Each line of the listing below containing the word "becomes" should be returned.

DATASET CONTENT
_ _ _ _

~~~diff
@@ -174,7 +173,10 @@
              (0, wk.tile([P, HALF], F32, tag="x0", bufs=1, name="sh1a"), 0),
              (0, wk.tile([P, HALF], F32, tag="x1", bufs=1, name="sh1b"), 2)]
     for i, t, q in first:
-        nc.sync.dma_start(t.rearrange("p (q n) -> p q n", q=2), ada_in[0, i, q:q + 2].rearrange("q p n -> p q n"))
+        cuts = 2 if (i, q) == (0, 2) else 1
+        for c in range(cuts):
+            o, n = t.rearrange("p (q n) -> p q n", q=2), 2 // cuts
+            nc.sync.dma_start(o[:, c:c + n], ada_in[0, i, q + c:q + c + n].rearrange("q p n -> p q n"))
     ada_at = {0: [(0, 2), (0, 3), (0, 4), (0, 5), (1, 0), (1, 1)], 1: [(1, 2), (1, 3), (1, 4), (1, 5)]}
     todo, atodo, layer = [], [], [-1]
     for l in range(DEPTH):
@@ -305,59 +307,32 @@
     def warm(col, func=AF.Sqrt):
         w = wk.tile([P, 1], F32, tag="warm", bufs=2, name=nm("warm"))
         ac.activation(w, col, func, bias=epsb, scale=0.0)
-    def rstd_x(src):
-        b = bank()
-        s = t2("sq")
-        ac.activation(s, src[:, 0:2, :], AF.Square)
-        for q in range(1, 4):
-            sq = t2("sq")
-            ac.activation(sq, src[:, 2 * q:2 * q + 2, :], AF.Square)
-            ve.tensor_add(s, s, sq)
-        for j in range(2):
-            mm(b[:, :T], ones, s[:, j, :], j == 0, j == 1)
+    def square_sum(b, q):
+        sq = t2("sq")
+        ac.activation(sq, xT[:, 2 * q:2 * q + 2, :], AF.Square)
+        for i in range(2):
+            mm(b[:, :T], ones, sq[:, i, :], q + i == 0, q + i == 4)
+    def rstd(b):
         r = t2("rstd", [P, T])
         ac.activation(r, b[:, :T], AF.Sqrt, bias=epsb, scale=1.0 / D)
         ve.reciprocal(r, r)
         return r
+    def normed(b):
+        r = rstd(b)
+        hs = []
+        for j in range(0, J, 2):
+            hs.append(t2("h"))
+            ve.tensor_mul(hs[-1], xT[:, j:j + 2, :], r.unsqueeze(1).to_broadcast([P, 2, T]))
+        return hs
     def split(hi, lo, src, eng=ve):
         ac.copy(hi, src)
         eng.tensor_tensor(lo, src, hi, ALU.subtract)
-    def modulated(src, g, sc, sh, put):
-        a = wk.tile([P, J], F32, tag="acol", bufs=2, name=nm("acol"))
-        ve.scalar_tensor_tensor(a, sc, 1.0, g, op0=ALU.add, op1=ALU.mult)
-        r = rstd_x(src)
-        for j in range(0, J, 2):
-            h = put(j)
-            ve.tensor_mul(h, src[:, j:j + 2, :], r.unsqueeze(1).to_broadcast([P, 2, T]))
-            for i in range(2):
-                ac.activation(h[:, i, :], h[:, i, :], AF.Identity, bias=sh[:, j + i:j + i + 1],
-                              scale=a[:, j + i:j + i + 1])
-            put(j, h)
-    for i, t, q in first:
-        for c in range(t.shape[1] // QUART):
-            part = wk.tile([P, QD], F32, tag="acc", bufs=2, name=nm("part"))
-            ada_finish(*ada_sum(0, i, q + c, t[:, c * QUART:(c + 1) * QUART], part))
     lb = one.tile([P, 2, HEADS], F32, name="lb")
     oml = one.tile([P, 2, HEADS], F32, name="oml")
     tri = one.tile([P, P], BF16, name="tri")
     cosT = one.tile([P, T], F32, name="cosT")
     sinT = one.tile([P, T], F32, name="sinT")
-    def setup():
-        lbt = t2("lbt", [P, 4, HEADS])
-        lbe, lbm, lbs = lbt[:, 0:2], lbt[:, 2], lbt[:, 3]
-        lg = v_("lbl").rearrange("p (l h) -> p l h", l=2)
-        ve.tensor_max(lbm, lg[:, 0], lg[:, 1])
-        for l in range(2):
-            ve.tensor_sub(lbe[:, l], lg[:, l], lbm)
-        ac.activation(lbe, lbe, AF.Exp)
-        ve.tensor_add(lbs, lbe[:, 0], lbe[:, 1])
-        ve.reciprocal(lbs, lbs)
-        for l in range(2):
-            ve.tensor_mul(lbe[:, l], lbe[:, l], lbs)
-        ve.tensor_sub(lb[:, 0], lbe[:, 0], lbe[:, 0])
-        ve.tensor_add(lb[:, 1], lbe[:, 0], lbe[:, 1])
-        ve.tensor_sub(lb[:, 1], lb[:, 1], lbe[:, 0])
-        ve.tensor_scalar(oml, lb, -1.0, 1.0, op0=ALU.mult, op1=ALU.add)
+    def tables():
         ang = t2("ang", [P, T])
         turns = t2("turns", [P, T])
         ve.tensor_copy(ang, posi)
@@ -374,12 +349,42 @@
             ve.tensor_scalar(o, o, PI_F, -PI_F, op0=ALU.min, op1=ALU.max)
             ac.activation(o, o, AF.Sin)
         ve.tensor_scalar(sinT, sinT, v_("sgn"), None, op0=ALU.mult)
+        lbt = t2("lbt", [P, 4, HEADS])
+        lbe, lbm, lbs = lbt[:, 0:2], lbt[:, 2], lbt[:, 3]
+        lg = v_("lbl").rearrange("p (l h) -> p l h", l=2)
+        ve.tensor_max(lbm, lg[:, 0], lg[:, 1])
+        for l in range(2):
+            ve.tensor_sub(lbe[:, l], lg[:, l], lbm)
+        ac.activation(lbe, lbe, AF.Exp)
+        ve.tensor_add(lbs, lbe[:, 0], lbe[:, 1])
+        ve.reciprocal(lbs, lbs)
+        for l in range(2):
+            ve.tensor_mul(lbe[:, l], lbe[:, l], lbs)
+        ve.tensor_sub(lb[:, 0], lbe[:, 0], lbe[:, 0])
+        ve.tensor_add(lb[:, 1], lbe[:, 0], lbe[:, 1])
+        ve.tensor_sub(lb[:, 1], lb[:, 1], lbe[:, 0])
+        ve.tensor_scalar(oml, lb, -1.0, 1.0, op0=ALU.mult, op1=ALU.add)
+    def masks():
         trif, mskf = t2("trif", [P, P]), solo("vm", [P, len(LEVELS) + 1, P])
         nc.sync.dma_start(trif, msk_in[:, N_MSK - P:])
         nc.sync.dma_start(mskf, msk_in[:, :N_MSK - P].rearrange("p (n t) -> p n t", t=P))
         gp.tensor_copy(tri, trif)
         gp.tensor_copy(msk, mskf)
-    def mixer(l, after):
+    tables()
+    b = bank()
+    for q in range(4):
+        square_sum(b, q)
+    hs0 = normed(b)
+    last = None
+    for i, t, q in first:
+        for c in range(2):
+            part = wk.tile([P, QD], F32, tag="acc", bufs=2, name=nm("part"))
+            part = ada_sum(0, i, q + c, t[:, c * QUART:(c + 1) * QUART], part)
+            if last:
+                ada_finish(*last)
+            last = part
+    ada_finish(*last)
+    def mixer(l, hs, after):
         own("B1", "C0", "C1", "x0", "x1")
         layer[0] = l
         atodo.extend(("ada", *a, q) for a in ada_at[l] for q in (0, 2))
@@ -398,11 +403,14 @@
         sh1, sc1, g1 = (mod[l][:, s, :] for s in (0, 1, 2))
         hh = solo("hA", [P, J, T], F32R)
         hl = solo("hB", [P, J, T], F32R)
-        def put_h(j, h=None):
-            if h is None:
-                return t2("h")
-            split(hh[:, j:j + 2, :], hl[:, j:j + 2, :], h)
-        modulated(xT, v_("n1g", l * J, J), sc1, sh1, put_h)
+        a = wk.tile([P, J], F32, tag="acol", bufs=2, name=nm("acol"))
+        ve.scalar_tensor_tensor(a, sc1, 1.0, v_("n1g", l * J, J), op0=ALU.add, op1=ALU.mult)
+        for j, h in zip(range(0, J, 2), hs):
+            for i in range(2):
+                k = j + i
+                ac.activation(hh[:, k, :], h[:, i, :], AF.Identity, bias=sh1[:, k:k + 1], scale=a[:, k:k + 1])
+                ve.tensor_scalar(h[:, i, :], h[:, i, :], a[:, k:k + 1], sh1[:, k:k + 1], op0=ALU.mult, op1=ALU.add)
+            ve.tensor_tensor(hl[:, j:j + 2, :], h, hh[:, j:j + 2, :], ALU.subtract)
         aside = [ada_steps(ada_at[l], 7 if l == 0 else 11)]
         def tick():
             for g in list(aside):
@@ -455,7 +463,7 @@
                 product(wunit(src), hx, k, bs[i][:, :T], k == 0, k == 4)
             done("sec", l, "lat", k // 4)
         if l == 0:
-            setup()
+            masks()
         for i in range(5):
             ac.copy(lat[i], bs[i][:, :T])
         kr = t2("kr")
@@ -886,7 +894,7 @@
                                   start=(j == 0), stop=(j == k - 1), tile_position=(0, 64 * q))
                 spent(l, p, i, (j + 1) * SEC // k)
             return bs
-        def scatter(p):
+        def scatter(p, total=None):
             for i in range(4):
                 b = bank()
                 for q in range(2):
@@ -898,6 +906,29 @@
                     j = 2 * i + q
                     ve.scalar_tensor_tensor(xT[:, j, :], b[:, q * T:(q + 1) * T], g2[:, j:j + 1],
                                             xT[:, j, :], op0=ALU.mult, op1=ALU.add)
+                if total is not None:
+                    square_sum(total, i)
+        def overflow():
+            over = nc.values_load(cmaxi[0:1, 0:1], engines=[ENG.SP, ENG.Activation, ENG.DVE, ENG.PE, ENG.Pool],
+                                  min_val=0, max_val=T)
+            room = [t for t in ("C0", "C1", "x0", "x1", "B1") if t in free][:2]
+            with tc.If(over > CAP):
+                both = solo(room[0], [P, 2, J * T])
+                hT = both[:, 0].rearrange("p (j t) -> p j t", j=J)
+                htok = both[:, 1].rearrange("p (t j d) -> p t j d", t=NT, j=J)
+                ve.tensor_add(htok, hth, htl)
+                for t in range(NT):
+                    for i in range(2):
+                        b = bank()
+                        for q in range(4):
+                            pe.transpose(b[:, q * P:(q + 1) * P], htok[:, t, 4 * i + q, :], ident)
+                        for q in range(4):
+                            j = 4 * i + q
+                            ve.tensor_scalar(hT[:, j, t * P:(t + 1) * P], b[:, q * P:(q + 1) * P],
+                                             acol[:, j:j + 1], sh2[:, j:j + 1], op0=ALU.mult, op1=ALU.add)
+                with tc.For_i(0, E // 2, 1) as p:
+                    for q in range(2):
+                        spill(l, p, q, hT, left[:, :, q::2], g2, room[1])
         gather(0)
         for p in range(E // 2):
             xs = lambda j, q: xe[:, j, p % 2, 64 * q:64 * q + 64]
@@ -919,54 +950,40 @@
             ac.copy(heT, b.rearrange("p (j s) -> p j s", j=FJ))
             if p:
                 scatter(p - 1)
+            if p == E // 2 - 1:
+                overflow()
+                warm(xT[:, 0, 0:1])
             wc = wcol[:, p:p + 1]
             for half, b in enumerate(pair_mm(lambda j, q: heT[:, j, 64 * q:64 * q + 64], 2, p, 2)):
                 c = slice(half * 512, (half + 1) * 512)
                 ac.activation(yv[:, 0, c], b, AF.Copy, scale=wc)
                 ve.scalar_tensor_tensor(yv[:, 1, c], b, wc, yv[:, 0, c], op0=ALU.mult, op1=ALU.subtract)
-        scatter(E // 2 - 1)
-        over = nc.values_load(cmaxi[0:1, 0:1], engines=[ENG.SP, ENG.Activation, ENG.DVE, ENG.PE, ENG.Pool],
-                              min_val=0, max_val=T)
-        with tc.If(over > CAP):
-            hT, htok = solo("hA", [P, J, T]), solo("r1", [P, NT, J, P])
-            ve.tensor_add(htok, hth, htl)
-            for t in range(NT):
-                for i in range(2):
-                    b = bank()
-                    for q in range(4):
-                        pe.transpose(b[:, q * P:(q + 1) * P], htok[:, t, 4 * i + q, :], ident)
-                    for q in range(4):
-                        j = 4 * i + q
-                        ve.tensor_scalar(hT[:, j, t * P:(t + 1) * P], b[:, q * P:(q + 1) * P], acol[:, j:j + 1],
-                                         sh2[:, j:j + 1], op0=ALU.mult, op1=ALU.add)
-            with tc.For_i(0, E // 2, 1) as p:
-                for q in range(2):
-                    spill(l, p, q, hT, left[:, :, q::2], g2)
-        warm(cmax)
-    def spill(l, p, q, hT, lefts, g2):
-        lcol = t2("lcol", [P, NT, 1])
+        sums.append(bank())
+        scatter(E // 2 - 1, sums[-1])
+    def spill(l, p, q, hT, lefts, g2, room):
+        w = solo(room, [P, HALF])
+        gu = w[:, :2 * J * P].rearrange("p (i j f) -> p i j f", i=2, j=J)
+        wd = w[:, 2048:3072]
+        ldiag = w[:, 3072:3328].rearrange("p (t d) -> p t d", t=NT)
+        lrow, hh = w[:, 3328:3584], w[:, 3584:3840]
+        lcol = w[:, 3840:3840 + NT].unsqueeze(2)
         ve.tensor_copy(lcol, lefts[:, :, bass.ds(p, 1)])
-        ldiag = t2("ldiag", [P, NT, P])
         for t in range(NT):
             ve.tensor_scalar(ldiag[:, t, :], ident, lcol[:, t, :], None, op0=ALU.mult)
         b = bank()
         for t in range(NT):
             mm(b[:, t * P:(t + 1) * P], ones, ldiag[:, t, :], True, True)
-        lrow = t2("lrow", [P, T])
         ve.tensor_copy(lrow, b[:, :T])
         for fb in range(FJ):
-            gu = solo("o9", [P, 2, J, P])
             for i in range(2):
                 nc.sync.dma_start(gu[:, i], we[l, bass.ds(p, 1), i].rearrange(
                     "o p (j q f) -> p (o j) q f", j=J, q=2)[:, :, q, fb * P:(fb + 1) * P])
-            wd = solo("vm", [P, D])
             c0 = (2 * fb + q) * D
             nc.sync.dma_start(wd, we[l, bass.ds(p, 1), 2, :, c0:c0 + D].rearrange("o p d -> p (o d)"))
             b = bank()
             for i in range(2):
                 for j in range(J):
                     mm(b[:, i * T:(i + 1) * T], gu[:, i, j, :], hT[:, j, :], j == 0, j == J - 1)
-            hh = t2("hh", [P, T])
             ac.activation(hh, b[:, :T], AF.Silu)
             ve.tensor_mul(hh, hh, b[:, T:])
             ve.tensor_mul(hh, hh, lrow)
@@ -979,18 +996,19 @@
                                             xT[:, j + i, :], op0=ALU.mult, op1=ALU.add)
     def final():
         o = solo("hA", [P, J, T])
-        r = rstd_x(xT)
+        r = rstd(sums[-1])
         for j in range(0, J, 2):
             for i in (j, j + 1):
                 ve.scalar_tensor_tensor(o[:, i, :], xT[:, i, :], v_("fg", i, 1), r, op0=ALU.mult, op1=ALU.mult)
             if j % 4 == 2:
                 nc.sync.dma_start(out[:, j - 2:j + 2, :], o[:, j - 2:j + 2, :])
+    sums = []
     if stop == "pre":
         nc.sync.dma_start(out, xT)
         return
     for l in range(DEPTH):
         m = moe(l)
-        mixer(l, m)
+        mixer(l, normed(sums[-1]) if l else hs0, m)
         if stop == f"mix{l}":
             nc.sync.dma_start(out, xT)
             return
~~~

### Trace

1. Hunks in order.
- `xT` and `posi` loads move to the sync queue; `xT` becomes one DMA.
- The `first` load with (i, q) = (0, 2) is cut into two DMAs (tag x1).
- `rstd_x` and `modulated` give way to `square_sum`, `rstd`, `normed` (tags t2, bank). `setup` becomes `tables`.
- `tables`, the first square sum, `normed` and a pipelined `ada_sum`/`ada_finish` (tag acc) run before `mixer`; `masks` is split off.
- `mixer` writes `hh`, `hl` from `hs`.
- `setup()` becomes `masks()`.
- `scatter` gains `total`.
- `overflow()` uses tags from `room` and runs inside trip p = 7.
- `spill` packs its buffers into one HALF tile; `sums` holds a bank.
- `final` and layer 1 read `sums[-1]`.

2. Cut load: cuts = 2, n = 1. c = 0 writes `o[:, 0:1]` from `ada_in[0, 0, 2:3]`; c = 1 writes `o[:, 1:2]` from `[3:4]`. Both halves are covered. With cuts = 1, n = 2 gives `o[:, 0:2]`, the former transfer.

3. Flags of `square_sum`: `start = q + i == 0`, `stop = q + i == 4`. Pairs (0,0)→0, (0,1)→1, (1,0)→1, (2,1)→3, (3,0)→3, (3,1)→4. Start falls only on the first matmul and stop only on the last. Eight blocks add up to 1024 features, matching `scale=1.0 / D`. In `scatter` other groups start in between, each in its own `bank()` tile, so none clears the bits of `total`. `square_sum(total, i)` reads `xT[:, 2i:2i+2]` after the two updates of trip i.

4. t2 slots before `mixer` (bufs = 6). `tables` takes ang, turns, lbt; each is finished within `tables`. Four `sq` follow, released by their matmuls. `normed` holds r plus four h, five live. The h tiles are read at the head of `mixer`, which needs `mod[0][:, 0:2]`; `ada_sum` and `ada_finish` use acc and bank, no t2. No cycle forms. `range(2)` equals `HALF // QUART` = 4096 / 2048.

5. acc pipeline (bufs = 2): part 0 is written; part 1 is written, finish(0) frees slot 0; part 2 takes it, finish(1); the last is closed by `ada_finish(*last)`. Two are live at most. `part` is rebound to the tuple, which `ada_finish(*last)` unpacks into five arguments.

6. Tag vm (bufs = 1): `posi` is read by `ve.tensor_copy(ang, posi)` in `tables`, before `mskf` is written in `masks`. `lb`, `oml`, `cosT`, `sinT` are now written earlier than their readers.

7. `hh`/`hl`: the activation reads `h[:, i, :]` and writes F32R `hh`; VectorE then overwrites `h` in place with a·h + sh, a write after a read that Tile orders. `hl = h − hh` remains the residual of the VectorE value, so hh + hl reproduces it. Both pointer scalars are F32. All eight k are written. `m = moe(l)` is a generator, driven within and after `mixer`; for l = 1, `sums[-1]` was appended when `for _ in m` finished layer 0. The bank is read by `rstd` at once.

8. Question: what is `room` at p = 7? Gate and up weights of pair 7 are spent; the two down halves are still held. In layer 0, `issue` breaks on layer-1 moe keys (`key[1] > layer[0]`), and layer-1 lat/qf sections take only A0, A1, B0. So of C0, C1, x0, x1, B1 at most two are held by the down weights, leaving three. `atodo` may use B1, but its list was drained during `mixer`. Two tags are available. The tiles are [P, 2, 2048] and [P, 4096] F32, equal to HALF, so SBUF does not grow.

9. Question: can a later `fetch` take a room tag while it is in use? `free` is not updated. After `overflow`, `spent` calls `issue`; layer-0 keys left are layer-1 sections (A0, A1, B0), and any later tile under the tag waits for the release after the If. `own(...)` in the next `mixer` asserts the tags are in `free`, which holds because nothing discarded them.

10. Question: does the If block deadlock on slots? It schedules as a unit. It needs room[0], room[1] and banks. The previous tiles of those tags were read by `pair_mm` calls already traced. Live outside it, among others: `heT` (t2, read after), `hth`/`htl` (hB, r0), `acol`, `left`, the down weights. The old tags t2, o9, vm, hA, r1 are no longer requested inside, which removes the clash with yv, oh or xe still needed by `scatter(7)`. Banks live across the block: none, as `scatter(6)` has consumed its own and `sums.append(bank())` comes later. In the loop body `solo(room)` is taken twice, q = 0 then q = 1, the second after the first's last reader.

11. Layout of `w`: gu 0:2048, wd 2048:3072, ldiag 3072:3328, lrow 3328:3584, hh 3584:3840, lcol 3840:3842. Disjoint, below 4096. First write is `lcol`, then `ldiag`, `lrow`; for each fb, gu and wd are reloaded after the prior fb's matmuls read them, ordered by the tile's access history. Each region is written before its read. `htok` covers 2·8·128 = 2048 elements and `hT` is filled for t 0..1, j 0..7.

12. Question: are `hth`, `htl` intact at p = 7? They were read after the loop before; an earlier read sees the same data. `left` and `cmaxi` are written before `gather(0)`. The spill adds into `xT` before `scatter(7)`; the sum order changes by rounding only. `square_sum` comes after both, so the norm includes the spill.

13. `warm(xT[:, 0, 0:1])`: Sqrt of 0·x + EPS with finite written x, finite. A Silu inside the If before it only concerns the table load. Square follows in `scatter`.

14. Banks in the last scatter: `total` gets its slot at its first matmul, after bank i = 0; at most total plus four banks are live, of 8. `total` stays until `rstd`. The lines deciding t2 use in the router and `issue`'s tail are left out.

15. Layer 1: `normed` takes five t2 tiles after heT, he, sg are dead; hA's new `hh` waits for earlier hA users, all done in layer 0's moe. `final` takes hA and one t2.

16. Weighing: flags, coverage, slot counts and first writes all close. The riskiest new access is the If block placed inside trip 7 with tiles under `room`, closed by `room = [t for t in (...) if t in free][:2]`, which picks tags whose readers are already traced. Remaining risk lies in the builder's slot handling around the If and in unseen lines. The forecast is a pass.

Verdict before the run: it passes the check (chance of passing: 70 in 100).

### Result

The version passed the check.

_ _ _ _

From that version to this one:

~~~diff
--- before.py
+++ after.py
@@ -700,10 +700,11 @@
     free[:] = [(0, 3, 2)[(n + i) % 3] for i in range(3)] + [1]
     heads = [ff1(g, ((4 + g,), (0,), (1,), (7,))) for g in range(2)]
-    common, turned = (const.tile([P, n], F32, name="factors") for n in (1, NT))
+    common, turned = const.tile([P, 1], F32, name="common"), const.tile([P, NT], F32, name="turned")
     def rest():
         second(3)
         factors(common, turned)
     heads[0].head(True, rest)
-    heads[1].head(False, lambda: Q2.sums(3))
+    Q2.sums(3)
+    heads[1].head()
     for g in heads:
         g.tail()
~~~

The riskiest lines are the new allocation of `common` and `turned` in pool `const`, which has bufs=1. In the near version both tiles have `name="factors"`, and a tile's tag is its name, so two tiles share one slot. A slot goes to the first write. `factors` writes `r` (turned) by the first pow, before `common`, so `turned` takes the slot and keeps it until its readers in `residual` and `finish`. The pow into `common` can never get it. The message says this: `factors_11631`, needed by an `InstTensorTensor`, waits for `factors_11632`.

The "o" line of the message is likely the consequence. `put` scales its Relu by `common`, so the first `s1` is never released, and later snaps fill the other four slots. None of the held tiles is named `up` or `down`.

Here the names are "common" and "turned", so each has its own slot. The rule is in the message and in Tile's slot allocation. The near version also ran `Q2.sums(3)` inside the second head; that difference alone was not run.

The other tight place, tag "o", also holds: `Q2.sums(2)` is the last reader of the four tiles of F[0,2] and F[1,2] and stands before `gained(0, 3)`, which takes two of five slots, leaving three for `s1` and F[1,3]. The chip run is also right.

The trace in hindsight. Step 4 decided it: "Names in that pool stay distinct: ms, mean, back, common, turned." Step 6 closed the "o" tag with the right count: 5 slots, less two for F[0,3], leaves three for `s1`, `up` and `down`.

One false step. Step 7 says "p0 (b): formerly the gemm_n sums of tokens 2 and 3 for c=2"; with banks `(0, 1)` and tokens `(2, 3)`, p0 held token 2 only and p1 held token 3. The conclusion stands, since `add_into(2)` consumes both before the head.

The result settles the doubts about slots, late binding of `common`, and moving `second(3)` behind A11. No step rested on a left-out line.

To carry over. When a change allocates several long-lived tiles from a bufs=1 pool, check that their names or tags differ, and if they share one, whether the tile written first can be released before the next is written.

_ _ _ _

TASK OUTPUT
- `xT` and `posi` loads move to the sync queue; `xT` becomes one DMA.
- `rstd_x` and `modulated` give way to `square_sum`, `rstd`, `normed` (tags t2, bank). `setup` becomes `tables`.
- `setup()` becomes `masks()`.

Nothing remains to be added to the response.